*** Opening of Records to use ***
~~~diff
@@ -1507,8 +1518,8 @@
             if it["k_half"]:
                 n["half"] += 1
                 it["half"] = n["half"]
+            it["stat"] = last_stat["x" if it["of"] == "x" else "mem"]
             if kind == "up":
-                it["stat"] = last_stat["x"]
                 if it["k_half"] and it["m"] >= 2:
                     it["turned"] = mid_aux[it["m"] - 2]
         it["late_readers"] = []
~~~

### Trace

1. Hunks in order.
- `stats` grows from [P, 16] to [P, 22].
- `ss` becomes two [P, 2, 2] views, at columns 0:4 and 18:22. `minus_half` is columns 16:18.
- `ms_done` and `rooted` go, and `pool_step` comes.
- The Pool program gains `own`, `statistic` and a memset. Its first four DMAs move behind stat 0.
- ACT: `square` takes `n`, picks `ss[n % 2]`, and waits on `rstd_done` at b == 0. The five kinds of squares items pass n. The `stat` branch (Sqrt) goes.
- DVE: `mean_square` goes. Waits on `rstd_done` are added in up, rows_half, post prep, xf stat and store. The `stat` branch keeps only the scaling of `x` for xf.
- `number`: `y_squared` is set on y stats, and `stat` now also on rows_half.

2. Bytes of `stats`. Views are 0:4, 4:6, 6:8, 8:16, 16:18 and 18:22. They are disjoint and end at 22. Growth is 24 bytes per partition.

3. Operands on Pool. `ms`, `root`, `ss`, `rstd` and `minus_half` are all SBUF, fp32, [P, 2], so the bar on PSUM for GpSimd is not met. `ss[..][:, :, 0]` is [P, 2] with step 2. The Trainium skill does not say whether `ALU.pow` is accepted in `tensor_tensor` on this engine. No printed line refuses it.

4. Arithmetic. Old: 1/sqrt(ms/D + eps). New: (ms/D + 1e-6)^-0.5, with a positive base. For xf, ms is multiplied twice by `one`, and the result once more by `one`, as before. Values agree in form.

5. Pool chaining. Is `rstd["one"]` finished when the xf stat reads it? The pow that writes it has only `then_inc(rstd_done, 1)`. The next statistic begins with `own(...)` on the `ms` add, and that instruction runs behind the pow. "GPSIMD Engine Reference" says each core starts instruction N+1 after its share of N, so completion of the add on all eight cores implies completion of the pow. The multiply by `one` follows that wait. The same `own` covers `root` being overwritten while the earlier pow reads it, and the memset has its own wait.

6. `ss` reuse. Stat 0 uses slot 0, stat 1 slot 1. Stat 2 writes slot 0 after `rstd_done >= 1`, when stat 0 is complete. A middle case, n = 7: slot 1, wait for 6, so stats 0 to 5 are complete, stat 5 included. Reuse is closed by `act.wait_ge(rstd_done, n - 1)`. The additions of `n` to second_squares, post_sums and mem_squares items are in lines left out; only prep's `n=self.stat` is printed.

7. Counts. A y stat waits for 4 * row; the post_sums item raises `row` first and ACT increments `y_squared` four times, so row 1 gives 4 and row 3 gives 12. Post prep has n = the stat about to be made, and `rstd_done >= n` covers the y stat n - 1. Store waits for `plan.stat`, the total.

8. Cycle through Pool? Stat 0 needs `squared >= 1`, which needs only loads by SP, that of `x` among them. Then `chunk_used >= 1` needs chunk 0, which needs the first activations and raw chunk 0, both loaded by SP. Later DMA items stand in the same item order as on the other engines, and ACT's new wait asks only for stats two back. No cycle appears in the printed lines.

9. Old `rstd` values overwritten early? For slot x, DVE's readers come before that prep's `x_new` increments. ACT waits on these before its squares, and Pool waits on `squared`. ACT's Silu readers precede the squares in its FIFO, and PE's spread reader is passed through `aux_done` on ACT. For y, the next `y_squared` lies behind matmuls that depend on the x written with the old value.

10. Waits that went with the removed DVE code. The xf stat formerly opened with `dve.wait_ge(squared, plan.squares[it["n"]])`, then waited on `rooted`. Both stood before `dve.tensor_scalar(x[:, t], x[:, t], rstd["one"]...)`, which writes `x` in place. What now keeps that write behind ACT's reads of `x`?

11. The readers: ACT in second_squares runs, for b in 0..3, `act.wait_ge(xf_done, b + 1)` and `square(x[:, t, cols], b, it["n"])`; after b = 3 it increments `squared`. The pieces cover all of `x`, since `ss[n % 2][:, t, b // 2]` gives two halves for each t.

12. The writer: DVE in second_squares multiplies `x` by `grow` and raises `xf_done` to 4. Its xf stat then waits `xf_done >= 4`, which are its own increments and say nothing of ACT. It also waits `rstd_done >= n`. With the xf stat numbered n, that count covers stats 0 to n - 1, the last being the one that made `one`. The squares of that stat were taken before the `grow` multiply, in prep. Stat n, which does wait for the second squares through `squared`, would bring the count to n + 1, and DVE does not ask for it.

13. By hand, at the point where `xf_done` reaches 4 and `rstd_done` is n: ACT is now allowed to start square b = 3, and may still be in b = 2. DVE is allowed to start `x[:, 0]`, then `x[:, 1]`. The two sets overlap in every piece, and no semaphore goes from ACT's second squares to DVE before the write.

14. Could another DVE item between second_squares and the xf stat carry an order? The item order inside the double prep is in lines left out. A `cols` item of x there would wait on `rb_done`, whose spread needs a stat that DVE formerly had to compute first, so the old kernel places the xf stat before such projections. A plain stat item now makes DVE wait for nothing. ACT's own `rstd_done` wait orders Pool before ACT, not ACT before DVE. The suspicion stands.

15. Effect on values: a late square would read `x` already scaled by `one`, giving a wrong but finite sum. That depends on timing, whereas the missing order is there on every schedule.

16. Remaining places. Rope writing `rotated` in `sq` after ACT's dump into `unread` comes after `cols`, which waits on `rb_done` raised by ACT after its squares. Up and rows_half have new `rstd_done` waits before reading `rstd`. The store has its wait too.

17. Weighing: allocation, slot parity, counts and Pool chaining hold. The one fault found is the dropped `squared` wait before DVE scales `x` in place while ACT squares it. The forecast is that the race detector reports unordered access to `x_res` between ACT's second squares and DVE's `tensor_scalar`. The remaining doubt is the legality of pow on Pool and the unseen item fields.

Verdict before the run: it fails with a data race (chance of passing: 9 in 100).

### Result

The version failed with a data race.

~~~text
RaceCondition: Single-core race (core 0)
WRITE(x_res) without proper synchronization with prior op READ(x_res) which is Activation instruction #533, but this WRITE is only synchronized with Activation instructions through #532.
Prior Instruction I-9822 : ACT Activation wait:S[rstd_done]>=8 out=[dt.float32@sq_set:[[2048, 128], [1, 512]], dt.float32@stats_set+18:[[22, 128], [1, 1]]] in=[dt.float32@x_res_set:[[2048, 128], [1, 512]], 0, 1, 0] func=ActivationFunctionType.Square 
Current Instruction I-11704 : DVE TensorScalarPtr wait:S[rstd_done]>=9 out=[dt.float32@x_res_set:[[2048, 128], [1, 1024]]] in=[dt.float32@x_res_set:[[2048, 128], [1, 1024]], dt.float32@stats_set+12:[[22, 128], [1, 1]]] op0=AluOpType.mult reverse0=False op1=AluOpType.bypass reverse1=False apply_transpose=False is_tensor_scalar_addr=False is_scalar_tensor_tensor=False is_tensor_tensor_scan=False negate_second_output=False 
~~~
*** Close of Records to use ***
== Aim of the exercise ==
Where the listing above reaches the line that contains "- The Pool program", start retyping, and finish with the line that contains "branch (Sqrt) goes."; reproduce those lines exactly and no others.

== Finished task ==
- The Pool program gains `own`, `statistic` and a memset. Its first four DMAs move behind stat 0.
- ACT: `square` takes `n`, picks `ss[n % 2]`, and waits on `rstd_done` at b == 0. The five kinds of squares items pass n. The `stat` branch (Sqrt) goes.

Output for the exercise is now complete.